PROBLEM STATEMENT: Records follow. Copy every line with "slices".

[Stored items]
-*-*-

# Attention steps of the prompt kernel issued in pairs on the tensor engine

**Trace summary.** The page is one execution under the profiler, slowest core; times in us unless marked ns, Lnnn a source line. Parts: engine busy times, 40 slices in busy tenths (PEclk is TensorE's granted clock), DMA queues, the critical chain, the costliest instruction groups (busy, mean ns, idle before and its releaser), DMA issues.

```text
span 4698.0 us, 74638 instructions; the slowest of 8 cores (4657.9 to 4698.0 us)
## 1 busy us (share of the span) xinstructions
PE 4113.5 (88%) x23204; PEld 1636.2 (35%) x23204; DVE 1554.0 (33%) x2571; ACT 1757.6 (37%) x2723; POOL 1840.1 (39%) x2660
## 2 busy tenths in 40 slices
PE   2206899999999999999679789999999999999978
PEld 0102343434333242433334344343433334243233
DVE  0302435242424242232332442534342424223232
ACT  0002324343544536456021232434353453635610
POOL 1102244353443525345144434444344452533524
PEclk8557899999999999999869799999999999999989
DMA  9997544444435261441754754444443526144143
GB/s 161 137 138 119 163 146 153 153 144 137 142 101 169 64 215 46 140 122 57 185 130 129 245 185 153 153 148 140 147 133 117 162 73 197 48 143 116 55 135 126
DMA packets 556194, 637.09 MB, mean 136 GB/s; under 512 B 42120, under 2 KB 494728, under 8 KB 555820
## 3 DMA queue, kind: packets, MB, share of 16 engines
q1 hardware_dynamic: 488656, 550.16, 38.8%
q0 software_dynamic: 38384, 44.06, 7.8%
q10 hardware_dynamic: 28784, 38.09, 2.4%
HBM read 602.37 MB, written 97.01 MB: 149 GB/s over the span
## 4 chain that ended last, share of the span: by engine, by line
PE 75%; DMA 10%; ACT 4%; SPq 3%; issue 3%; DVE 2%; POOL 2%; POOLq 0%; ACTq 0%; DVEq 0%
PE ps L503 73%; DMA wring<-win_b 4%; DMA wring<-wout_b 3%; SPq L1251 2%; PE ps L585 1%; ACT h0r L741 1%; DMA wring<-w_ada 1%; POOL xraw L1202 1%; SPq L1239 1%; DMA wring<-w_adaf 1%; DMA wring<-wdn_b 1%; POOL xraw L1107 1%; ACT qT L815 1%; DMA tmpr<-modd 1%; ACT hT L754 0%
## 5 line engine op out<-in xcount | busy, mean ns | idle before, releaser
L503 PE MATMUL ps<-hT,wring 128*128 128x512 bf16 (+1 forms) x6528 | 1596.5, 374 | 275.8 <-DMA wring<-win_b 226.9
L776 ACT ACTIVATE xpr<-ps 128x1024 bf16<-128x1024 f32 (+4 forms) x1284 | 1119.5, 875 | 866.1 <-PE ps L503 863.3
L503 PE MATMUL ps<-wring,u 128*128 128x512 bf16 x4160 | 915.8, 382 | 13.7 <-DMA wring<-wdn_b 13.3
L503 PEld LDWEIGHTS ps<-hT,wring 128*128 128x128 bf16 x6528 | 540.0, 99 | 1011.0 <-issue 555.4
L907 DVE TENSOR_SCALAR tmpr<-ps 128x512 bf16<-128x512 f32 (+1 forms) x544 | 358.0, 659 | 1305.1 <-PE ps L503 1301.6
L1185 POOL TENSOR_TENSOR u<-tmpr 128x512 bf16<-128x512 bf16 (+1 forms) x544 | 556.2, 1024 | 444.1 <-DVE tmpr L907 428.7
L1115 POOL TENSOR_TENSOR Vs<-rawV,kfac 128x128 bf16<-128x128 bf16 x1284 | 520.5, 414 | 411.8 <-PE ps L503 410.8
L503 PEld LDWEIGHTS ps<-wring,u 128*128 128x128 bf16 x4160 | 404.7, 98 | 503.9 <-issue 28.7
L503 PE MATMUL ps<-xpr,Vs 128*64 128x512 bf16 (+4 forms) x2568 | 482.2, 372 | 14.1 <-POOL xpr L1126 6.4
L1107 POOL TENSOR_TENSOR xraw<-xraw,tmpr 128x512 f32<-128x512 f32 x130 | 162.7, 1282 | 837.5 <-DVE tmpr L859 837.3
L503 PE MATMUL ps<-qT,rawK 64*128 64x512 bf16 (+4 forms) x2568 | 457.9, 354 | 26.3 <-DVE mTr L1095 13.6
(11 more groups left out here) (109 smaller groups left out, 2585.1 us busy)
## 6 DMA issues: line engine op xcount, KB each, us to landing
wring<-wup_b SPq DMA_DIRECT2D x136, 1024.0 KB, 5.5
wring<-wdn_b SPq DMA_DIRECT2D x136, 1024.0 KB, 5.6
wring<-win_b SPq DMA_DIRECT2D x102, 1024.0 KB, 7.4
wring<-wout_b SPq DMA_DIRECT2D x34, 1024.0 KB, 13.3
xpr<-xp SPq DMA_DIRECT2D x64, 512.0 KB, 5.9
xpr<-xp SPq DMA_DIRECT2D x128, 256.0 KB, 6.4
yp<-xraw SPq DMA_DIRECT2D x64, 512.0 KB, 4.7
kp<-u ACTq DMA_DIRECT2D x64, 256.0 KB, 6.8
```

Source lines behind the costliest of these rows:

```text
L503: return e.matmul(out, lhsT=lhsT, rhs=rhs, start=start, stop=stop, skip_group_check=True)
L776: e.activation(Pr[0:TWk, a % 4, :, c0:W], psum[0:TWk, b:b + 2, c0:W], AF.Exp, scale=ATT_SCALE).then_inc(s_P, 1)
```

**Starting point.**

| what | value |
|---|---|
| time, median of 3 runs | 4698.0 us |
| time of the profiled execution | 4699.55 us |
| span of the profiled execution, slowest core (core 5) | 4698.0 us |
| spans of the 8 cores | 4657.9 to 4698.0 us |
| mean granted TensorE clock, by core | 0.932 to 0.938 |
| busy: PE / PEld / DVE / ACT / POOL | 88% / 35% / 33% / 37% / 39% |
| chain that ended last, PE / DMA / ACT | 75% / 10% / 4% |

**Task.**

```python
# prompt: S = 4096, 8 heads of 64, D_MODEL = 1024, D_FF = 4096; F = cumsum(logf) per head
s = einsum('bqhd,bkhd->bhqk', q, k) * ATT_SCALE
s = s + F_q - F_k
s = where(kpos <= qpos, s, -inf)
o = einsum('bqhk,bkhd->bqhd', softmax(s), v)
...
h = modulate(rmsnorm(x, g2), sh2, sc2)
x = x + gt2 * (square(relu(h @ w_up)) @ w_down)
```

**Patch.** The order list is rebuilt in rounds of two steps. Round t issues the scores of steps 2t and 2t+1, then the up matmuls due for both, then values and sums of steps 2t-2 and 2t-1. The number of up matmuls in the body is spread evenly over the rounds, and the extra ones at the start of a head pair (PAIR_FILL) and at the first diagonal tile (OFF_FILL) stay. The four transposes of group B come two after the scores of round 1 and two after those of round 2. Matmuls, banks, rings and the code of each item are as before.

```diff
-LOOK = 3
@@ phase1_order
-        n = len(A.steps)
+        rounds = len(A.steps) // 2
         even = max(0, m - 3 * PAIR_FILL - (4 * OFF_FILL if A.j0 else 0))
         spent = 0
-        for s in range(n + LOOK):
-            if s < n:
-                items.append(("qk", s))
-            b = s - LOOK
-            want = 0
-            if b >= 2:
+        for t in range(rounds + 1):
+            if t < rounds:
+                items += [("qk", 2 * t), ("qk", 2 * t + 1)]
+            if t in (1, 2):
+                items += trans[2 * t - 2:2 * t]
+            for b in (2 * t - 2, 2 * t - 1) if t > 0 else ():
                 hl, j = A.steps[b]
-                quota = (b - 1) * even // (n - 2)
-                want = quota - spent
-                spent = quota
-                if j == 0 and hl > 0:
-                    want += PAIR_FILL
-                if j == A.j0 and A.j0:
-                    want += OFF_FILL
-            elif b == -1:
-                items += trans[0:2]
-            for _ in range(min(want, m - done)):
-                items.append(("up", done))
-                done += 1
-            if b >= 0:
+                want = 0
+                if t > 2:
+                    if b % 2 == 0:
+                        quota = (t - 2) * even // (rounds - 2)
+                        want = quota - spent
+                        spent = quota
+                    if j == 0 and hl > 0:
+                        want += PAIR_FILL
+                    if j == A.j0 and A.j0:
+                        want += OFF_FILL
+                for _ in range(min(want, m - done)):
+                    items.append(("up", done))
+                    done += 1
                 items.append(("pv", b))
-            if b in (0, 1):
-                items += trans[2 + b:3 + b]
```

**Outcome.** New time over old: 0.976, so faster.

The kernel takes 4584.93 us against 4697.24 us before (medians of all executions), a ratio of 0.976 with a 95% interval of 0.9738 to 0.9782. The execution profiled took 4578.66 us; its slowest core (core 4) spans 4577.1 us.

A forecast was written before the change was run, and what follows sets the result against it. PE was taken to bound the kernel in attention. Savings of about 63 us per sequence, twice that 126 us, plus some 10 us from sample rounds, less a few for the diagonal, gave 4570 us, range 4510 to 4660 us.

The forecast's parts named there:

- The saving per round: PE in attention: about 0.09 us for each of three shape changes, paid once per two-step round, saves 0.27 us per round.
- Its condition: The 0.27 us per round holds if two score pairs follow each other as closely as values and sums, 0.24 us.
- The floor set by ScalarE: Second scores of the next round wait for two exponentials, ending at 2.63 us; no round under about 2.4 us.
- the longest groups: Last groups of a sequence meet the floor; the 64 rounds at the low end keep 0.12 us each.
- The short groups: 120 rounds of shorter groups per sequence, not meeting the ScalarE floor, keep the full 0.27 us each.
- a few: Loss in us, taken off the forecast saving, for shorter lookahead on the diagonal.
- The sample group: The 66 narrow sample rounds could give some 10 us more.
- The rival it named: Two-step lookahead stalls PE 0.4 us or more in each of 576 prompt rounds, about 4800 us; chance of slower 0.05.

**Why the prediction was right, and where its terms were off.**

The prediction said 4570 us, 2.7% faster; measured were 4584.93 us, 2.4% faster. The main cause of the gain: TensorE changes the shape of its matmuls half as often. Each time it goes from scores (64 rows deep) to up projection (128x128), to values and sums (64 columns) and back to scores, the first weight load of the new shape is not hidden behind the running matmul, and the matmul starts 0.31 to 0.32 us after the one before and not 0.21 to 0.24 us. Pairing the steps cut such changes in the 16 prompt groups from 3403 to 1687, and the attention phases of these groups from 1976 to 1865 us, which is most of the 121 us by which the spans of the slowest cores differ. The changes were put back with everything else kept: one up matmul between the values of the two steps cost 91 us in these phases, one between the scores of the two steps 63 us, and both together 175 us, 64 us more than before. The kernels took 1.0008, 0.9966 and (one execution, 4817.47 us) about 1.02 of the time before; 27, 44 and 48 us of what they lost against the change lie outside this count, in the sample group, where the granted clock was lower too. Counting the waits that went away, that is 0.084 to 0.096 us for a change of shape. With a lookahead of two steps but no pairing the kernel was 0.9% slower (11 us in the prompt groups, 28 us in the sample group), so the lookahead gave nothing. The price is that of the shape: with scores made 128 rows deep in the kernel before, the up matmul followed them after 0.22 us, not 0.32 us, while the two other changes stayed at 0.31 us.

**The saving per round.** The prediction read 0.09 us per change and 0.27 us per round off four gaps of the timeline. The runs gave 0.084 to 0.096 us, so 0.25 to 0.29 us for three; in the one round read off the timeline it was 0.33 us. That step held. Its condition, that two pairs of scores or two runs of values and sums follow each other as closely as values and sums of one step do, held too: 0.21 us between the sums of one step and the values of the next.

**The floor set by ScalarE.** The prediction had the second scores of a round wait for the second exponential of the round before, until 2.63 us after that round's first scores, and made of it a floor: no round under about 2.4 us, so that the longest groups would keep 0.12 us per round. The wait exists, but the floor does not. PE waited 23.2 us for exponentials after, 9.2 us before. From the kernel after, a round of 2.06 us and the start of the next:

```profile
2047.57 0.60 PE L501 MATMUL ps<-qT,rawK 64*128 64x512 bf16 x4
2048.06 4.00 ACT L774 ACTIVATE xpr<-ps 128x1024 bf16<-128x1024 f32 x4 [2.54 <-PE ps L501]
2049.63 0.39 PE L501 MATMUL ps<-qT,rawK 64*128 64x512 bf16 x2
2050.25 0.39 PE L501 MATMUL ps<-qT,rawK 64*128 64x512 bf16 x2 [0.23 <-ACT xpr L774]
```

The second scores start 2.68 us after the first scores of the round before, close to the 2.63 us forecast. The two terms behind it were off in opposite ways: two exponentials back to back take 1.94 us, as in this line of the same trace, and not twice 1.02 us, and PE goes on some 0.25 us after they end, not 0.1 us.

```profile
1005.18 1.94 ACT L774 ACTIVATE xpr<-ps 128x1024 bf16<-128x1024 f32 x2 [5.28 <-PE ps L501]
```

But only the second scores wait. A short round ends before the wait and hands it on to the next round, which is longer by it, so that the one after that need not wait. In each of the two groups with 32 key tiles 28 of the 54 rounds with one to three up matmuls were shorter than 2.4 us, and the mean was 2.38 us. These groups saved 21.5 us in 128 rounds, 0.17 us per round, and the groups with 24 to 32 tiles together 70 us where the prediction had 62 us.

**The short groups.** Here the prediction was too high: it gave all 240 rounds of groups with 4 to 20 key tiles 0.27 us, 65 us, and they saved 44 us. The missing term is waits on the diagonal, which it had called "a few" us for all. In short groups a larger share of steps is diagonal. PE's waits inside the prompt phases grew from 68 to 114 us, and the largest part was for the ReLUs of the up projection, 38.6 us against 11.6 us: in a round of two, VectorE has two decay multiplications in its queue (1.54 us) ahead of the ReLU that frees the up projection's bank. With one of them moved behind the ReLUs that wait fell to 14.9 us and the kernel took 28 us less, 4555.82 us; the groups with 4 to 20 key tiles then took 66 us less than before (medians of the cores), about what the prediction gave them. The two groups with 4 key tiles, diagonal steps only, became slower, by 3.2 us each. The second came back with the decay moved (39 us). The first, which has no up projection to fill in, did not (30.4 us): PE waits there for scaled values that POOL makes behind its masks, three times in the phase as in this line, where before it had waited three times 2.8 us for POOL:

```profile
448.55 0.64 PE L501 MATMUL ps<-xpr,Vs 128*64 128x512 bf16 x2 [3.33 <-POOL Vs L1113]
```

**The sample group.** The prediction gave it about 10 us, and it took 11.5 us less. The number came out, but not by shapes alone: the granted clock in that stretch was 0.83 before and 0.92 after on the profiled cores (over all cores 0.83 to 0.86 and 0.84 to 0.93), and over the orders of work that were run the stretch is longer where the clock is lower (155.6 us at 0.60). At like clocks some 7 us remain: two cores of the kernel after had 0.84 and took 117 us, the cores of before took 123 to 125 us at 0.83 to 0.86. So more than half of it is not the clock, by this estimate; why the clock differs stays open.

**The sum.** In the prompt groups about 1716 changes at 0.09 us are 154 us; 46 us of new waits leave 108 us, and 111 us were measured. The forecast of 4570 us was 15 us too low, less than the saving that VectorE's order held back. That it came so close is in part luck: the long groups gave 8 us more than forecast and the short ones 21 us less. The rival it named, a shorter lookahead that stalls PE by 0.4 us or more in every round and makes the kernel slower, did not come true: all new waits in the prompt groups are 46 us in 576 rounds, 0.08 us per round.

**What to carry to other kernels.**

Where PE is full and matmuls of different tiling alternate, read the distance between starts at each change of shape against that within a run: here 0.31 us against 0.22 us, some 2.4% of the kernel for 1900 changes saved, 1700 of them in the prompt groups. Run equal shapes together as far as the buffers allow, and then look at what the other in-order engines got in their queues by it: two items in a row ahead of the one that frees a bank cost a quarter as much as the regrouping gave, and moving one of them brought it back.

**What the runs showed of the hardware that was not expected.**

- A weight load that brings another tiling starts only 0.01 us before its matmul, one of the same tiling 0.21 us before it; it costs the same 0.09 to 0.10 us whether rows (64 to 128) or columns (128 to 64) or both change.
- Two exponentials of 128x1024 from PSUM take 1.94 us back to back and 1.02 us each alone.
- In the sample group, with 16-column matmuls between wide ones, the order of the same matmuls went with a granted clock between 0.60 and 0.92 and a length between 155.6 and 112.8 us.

-*-*-

SOLUTION TO THE PROBLEM:
**Trace summary.** The page is one execution under the profiler, slowest core; times in us unless marked ns, Lnnn a source line. Parts: engine busy times, 40 slices in busy tenths (PEclk is TensorE's granted clock), DMA queues, the critical chain, the costliest instruction groups (busy, mean ns, idle before and its releaser), DMA issues.
## 2 busy tenths in 40 slices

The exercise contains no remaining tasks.